* _DATASET_:
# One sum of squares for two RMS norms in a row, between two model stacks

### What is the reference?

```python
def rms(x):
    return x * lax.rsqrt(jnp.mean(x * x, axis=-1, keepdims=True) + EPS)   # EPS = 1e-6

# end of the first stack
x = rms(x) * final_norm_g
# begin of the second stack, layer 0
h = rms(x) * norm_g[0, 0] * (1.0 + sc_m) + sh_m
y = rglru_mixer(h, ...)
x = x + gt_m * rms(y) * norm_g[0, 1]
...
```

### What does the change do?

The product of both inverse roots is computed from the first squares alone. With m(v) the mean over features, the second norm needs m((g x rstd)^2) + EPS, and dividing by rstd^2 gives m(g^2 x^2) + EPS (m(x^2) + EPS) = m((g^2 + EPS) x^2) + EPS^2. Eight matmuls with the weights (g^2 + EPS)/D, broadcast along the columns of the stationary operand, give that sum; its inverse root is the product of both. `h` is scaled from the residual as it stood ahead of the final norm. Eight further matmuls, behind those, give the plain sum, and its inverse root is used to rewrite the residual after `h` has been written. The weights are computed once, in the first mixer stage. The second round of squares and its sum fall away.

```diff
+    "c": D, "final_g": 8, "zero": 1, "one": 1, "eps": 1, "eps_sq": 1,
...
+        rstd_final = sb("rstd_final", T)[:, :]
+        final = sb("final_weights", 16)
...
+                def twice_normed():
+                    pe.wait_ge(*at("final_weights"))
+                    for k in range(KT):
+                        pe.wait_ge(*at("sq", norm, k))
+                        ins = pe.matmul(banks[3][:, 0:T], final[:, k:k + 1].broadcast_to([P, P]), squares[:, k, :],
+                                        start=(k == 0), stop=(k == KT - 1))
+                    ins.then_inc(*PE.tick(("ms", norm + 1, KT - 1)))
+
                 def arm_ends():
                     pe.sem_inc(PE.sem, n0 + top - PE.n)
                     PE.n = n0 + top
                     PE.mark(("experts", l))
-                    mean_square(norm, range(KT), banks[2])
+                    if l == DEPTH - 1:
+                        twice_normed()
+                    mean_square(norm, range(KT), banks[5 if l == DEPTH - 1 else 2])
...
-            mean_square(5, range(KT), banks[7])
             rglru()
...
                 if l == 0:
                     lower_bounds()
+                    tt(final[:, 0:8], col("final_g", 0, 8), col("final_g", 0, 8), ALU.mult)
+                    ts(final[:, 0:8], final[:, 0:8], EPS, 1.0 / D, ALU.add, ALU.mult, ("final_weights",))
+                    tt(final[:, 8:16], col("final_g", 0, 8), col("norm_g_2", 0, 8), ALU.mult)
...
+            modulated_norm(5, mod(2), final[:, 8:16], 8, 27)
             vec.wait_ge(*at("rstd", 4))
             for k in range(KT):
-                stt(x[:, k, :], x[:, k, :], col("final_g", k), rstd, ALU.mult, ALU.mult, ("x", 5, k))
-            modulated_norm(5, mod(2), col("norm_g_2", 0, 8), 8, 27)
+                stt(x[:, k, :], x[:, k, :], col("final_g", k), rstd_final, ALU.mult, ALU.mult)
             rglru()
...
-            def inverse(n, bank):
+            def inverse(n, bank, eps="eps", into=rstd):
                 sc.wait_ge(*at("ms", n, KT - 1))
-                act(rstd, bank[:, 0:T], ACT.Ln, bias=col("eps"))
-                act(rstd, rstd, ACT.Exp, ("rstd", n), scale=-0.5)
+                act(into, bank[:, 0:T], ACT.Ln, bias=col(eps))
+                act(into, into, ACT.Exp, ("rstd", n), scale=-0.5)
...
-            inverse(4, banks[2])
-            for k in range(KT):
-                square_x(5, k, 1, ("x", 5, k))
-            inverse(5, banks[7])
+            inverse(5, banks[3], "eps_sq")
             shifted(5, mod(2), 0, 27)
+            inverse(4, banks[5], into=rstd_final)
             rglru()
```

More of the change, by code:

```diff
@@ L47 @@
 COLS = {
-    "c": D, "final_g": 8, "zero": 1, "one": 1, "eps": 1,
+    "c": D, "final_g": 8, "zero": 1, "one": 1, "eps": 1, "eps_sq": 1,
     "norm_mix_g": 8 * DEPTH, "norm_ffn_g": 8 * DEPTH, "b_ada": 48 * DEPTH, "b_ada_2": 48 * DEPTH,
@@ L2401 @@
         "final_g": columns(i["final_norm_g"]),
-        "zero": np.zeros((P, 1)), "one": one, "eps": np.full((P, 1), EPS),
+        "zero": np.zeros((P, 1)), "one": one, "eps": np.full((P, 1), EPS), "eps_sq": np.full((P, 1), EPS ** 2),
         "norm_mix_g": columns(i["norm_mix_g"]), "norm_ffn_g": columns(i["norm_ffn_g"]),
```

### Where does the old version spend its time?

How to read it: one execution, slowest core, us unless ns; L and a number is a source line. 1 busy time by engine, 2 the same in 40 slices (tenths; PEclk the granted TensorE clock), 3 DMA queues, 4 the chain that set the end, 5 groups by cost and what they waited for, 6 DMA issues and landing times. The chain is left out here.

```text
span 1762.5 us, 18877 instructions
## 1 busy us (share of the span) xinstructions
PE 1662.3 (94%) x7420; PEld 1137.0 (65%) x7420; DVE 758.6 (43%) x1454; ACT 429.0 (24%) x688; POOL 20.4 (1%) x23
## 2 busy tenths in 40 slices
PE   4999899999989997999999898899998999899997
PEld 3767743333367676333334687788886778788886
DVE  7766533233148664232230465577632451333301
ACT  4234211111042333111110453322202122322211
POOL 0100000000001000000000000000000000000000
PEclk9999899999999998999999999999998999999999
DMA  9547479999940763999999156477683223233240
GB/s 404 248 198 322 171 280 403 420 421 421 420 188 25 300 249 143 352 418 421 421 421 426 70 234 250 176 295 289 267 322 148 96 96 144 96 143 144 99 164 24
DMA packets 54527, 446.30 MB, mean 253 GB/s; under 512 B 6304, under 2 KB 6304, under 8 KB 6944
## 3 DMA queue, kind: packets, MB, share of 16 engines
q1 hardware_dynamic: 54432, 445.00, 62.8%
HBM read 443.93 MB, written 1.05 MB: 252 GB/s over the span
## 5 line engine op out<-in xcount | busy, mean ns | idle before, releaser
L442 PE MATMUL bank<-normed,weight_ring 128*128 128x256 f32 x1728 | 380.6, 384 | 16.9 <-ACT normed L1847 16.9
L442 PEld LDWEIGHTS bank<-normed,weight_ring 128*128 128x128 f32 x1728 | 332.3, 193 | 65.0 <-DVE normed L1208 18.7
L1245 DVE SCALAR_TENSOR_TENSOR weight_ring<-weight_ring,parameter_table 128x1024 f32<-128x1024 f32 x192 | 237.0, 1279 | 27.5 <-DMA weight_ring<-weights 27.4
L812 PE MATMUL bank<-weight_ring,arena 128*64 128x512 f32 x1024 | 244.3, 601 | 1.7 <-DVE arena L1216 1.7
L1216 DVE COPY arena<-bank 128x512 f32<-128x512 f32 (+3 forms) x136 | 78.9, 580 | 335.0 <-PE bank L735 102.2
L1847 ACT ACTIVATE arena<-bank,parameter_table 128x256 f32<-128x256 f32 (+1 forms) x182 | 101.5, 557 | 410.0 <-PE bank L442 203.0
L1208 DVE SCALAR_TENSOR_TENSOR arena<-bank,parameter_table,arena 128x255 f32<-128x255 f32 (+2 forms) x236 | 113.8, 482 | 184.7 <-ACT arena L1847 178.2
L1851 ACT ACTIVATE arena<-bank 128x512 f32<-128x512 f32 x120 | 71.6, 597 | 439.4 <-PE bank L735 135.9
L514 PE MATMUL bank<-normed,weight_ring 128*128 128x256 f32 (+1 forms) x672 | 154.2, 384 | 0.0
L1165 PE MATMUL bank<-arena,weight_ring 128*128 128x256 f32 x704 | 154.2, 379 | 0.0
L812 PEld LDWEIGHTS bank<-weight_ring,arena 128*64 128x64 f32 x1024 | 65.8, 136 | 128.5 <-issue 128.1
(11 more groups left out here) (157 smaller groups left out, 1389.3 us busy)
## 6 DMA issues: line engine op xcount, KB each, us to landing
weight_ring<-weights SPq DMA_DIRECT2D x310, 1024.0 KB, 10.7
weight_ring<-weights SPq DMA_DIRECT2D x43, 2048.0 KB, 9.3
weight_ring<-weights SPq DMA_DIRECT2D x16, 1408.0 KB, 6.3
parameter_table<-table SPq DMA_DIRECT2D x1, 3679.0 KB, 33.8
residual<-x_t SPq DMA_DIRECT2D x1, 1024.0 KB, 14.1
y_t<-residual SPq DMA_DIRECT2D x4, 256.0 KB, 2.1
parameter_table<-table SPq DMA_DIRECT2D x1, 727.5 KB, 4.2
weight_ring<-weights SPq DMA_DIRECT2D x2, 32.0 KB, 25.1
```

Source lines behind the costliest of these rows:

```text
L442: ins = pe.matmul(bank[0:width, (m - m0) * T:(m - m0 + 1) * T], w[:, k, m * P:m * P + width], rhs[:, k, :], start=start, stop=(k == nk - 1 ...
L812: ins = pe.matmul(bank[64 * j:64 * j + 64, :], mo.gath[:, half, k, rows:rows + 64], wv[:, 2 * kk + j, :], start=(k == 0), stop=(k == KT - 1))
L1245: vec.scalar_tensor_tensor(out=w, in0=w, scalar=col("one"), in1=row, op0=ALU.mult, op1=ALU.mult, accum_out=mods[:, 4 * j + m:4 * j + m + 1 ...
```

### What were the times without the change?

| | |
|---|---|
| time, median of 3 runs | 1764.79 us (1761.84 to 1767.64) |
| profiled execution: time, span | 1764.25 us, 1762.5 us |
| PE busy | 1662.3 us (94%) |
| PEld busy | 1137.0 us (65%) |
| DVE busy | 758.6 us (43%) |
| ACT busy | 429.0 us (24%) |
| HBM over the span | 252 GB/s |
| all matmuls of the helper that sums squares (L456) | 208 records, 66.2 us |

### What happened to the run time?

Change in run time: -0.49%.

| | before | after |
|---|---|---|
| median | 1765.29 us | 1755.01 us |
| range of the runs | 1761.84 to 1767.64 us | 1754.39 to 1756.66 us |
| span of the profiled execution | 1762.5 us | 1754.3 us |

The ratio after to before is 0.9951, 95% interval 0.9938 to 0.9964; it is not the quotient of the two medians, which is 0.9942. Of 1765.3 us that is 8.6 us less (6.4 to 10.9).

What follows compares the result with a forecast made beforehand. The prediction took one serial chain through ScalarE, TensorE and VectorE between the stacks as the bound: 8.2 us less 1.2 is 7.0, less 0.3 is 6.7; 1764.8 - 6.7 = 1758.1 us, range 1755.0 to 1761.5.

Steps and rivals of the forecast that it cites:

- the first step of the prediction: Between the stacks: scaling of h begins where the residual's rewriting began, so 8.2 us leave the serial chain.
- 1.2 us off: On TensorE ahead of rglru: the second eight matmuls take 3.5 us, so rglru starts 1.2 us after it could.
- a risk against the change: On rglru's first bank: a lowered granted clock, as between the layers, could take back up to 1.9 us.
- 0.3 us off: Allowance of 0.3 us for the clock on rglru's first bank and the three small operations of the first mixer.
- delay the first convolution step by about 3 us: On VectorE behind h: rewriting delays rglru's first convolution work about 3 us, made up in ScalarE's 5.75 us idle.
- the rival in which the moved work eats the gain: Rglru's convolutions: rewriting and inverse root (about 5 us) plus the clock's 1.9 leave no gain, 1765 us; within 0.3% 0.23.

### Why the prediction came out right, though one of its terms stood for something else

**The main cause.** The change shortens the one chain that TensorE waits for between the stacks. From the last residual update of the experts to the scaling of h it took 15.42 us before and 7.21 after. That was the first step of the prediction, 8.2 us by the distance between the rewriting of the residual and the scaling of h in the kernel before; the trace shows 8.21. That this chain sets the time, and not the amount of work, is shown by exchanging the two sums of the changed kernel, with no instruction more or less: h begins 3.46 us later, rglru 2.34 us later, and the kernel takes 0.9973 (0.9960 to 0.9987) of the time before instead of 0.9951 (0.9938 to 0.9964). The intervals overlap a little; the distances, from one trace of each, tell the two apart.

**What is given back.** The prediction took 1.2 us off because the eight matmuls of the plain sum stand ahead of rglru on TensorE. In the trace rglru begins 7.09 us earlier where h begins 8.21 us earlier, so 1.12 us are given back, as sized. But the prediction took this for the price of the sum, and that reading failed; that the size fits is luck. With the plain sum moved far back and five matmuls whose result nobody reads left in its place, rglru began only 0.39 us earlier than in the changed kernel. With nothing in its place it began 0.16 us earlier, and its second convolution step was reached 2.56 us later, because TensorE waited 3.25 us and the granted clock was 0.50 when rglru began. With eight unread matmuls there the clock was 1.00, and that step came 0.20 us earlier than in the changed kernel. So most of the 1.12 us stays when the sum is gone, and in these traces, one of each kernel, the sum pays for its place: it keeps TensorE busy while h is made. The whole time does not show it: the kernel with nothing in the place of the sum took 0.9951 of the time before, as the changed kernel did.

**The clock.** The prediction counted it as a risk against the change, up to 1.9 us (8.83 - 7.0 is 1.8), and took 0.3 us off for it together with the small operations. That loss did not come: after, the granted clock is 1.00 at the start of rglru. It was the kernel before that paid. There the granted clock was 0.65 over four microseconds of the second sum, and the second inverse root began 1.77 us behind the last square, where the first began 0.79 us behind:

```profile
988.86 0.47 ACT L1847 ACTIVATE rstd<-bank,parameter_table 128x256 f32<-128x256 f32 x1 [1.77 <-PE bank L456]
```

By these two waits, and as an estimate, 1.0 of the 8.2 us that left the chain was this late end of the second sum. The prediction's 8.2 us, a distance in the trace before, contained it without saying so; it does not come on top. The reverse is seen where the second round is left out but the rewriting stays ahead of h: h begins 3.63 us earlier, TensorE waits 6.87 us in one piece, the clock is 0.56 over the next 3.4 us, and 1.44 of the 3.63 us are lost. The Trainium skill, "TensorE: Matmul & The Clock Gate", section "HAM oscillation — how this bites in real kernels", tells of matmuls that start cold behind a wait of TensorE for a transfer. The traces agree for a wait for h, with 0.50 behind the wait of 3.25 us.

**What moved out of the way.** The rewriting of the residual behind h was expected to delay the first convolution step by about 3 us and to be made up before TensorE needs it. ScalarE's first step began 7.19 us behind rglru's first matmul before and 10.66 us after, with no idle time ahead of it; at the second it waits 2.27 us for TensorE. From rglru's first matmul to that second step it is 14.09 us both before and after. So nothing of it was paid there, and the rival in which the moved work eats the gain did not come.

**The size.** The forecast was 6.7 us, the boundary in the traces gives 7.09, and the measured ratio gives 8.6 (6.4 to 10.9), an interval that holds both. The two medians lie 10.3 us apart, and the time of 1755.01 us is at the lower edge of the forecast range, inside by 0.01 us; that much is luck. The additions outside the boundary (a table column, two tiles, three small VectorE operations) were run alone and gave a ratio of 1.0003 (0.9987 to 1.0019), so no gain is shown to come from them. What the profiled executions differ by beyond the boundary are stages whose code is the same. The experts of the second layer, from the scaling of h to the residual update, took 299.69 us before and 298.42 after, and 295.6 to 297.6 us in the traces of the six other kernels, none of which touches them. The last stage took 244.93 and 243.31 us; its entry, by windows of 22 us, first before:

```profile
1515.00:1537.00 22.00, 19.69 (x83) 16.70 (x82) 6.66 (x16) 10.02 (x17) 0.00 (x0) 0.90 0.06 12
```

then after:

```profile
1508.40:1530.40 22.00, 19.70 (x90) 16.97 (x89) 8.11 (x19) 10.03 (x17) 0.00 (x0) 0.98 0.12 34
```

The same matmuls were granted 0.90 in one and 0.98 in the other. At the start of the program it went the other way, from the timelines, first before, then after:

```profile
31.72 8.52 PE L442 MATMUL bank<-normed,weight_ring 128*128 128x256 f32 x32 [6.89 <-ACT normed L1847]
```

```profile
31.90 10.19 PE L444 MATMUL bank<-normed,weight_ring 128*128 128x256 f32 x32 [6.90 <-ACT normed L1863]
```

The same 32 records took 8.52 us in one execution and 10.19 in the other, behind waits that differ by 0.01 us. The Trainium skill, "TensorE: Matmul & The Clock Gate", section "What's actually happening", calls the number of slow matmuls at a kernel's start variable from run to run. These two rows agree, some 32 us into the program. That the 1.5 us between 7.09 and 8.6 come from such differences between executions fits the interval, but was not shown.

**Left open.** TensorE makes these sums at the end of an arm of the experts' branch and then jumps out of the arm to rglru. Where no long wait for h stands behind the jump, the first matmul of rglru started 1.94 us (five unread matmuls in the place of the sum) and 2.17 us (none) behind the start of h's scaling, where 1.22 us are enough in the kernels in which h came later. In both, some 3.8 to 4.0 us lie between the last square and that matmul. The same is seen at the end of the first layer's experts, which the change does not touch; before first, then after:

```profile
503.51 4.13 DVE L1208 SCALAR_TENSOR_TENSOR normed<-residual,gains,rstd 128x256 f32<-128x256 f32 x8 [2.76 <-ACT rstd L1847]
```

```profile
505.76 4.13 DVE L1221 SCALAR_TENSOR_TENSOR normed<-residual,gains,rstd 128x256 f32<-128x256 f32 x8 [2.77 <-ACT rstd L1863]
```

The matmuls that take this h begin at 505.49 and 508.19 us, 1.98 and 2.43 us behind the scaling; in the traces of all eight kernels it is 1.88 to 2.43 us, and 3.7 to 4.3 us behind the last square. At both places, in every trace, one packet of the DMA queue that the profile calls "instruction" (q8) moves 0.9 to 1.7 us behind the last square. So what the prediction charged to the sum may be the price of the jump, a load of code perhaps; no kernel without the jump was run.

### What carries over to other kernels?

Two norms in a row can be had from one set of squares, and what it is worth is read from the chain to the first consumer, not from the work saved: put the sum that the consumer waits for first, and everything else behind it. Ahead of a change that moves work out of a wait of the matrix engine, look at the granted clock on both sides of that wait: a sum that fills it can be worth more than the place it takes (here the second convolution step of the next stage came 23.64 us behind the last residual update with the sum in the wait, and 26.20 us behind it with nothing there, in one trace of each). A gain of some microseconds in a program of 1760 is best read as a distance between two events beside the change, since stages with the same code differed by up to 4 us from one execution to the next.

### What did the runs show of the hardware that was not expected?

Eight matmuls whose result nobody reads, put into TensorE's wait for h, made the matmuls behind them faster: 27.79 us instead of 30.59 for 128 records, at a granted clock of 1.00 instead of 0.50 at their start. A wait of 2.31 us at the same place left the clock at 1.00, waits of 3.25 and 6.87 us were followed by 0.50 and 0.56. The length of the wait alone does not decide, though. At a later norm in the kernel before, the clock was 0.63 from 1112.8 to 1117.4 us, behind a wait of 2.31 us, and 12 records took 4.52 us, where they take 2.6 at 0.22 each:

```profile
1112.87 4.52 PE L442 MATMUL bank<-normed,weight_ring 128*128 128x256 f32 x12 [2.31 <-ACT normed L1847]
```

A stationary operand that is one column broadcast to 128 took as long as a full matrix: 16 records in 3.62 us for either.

* _INSTRUCTIONS FOR THE TASK_: Show every line of the data in which the word "full" appears.

* _EXERCISE RESULT_:
-        "zero": np.zeros((P, 1)), "one": one, "eps": np.full((P, 1), EPS),
+        "zero": np.zeros((P, 1)), "one": one, "eps": np.full((P, 1), EPS), "eps_sq": np.full((P, 1), EPS ** 2),
A stationary operand that is one column broadcast to 128 took as long as a full matrix: 16 records in 3.62 us for either.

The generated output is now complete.